* YOUR OBJECTIVE: Beginning at the line that contains "dve.wait_ge(spread_kept, due(spread_kept, stage + 1))", write out each remaining line of the entries below exactly as it stands.

[Stored dataset items]

= = = = =

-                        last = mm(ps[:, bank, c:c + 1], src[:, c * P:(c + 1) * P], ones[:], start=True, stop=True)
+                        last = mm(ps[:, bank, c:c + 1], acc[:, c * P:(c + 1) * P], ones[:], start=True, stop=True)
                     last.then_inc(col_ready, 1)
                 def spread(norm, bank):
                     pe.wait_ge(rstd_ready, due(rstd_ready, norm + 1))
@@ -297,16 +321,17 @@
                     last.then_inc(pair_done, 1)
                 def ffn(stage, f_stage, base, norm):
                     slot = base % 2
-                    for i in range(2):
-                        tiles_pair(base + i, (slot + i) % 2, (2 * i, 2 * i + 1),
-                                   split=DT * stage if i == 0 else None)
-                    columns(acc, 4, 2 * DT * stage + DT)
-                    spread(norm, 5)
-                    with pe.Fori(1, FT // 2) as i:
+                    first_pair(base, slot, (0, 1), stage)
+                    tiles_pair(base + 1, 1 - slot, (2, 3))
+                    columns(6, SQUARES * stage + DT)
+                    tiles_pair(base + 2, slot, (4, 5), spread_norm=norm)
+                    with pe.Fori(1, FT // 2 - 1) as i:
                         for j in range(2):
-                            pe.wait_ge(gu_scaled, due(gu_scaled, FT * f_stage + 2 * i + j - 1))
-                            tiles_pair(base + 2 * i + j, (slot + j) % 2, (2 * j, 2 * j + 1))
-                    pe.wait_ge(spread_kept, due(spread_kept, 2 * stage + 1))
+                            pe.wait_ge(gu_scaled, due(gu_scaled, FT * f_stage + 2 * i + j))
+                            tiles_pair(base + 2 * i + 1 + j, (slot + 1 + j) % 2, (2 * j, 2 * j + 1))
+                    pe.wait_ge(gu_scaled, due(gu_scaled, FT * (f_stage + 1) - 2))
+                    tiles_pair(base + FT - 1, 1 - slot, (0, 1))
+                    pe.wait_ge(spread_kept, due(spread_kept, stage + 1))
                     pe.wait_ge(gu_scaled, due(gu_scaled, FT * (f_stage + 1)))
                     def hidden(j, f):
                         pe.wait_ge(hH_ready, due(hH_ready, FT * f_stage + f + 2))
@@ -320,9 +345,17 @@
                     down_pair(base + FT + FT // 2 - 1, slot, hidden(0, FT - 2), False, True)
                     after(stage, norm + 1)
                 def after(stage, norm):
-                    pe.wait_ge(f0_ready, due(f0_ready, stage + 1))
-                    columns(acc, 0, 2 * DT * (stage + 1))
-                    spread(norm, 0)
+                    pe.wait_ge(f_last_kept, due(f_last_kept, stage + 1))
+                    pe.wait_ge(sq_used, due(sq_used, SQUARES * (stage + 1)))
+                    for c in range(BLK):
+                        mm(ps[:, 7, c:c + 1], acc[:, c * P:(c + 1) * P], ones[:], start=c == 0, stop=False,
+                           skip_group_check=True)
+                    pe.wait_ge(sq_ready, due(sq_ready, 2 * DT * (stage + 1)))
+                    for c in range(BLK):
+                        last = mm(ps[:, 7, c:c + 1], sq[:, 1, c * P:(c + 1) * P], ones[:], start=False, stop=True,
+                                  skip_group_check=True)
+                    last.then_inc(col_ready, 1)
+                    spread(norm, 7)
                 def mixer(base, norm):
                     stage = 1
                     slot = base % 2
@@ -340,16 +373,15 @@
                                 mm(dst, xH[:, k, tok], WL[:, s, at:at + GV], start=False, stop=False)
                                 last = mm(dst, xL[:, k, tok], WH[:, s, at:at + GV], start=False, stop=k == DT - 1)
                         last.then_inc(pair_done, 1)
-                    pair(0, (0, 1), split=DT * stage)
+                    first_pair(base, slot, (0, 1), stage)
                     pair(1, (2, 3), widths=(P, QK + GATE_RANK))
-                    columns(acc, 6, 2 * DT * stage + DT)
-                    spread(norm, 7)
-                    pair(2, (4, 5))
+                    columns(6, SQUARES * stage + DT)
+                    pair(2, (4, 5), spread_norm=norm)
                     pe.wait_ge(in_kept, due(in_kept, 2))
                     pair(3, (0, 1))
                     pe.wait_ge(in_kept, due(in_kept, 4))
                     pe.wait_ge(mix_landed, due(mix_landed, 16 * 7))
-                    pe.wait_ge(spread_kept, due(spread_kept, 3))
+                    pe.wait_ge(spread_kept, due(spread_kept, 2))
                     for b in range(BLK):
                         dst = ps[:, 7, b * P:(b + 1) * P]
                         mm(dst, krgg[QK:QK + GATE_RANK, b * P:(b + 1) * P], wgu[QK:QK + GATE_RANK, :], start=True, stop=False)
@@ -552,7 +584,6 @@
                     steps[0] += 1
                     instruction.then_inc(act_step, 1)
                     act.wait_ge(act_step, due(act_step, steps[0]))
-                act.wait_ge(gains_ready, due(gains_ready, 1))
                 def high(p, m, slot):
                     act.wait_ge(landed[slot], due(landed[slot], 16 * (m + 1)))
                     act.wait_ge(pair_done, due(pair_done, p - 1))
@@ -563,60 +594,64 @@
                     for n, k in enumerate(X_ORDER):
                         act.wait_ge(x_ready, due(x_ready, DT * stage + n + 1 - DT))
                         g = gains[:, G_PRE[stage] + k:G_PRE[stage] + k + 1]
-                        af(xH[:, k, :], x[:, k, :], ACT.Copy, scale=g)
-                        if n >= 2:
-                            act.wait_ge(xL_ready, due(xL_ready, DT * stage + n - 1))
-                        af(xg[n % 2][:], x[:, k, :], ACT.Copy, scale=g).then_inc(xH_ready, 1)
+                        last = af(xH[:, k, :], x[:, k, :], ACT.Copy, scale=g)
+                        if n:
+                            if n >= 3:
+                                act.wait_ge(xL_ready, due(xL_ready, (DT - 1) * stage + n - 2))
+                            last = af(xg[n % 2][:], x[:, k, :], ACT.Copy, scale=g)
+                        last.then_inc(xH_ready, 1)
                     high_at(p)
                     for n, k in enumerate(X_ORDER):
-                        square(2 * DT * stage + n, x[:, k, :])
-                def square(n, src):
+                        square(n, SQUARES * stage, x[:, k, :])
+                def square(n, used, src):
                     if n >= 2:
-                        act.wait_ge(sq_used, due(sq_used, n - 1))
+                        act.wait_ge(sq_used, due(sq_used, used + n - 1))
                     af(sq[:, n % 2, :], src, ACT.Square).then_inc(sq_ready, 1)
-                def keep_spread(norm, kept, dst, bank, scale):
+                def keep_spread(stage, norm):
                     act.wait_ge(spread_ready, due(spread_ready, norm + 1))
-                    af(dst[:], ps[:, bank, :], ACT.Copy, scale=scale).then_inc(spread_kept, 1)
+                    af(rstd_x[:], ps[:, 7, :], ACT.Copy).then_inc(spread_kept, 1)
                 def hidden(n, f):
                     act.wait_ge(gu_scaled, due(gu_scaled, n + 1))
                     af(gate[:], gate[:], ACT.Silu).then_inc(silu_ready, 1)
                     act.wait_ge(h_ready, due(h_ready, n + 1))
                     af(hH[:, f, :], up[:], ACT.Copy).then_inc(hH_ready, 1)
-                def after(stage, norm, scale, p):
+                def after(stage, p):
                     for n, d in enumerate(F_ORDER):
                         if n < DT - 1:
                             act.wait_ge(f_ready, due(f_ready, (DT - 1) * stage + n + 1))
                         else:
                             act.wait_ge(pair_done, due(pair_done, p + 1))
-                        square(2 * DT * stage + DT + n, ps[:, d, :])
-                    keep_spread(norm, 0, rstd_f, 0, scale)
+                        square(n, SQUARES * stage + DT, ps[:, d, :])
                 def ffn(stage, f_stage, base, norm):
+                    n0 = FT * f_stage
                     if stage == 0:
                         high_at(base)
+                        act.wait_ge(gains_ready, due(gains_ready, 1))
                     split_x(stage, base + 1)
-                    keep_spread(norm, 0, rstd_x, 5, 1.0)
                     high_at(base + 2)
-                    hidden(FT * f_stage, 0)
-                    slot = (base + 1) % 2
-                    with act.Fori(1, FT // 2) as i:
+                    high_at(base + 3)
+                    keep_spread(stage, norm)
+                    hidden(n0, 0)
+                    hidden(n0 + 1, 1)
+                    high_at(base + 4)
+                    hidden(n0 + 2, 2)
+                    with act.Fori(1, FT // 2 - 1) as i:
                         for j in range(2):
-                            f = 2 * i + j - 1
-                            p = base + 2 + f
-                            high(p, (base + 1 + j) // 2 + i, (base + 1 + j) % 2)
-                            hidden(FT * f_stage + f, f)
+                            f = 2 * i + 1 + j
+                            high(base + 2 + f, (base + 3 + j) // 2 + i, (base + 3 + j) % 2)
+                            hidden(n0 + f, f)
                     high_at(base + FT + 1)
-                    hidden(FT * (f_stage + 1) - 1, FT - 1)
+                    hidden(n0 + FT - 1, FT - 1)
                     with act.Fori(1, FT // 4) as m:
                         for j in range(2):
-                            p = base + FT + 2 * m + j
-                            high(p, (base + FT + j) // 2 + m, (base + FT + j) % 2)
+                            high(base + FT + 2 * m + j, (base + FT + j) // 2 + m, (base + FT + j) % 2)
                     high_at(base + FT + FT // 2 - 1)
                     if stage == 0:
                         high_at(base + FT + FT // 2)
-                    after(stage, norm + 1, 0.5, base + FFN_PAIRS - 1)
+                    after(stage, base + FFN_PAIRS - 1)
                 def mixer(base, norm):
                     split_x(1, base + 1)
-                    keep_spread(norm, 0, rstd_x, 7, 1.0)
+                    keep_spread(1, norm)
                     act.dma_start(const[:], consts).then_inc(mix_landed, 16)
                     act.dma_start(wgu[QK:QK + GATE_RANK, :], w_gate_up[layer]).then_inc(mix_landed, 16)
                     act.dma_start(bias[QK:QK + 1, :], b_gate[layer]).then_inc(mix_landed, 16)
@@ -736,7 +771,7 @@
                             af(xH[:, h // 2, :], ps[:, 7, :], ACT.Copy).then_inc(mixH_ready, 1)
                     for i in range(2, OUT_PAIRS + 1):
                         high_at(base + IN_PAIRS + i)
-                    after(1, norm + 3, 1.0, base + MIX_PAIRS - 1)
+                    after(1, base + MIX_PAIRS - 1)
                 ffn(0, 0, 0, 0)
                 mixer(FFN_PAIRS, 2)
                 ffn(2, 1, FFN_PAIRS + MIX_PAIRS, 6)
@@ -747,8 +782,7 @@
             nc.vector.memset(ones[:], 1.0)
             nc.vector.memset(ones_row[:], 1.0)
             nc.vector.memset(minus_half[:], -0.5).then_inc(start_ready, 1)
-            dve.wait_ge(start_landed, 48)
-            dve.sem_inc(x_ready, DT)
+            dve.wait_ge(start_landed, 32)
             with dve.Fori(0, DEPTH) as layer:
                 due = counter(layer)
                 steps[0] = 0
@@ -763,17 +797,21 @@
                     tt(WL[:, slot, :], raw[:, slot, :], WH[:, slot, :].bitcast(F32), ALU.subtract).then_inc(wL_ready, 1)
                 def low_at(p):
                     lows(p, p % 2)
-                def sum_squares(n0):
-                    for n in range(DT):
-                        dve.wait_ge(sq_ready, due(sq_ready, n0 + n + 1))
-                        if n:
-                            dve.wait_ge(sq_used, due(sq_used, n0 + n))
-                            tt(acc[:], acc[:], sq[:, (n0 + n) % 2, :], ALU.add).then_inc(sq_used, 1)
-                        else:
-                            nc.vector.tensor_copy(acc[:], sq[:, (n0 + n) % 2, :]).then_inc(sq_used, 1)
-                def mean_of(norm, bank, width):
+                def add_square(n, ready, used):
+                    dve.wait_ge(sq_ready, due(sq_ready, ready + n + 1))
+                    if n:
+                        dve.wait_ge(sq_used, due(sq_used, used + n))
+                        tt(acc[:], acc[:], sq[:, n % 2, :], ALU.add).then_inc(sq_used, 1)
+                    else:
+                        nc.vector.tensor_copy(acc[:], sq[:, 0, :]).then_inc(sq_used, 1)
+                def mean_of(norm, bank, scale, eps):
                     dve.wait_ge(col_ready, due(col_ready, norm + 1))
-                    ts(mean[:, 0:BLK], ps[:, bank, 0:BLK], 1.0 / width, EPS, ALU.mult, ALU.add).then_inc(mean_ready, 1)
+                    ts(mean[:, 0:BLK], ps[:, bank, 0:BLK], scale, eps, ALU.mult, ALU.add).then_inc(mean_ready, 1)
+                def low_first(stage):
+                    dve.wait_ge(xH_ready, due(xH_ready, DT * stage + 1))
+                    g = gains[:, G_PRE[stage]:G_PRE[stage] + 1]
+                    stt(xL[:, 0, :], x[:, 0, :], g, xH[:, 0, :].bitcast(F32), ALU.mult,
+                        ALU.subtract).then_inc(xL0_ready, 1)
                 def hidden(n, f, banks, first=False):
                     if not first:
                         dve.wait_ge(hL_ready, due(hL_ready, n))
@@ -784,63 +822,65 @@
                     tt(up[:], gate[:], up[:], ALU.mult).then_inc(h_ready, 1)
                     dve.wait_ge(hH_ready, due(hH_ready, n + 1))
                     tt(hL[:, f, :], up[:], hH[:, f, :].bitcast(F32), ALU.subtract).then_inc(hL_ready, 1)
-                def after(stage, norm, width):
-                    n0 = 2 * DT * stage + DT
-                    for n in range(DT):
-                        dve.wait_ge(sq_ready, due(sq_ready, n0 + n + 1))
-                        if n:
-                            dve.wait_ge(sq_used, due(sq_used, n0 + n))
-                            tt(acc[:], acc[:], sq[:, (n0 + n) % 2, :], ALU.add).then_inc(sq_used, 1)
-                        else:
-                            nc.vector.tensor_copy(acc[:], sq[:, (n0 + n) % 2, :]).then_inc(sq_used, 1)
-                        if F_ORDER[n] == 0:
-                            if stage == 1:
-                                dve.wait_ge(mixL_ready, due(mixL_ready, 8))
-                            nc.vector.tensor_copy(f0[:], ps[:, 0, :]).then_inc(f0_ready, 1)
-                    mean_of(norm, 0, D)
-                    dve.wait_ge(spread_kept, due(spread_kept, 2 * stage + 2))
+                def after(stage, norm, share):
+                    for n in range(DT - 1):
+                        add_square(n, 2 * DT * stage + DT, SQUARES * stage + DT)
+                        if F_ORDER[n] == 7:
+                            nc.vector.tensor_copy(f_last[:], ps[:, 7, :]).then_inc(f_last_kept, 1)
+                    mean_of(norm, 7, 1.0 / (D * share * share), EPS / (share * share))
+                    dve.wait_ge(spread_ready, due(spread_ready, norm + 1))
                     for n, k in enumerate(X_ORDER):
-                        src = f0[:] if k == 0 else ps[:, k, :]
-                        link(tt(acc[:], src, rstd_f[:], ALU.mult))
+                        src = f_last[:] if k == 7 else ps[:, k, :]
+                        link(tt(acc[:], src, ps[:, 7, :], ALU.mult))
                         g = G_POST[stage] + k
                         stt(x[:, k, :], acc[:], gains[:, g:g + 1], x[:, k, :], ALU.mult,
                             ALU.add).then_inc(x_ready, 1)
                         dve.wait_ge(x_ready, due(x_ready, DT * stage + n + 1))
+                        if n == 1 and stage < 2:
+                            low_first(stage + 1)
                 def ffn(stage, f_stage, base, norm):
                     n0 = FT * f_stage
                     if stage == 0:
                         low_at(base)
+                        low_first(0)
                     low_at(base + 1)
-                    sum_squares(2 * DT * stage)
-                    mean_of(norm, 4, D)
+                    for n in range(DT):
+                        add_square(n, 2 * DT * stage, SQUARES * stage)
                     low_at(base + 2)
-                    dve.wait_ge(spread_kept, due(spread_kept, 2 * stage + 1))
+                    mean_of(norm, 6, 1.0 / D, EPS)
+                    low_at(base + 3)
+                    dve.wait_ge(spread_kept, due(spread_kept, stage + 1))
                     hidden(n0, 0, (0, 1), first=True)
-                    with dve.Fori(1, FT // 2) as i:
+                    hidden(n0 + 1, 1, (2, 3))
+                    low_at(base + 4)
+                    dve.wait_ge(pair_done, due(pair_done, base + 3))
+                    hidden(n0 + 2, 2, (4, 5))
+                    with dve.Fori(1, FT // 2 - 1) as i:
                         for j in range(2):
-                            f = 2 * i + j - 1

= = = = =

* EXERCISE OUTPUT:
+                    dve.wait_ge(spread_kept, due(spread_kept, stage + 1))
                     hidden(n0, 0, (0, 1), first=True)
-                    with dve.Fori(1, FT // 2) as i:
+                    hidden(n0 + 1, 1, (2, 3))
+                    low_at(base + 4)
+                    dve.wait_ge(pair_done, due(pair_done, base + 3))
+                    hidden(n0 + 2, 2, (4, 5))
+                    with dve.Fori(1, FT // 2 - 1) as i:
                         for j in range(2):
-                            f = 2 * i + j - 1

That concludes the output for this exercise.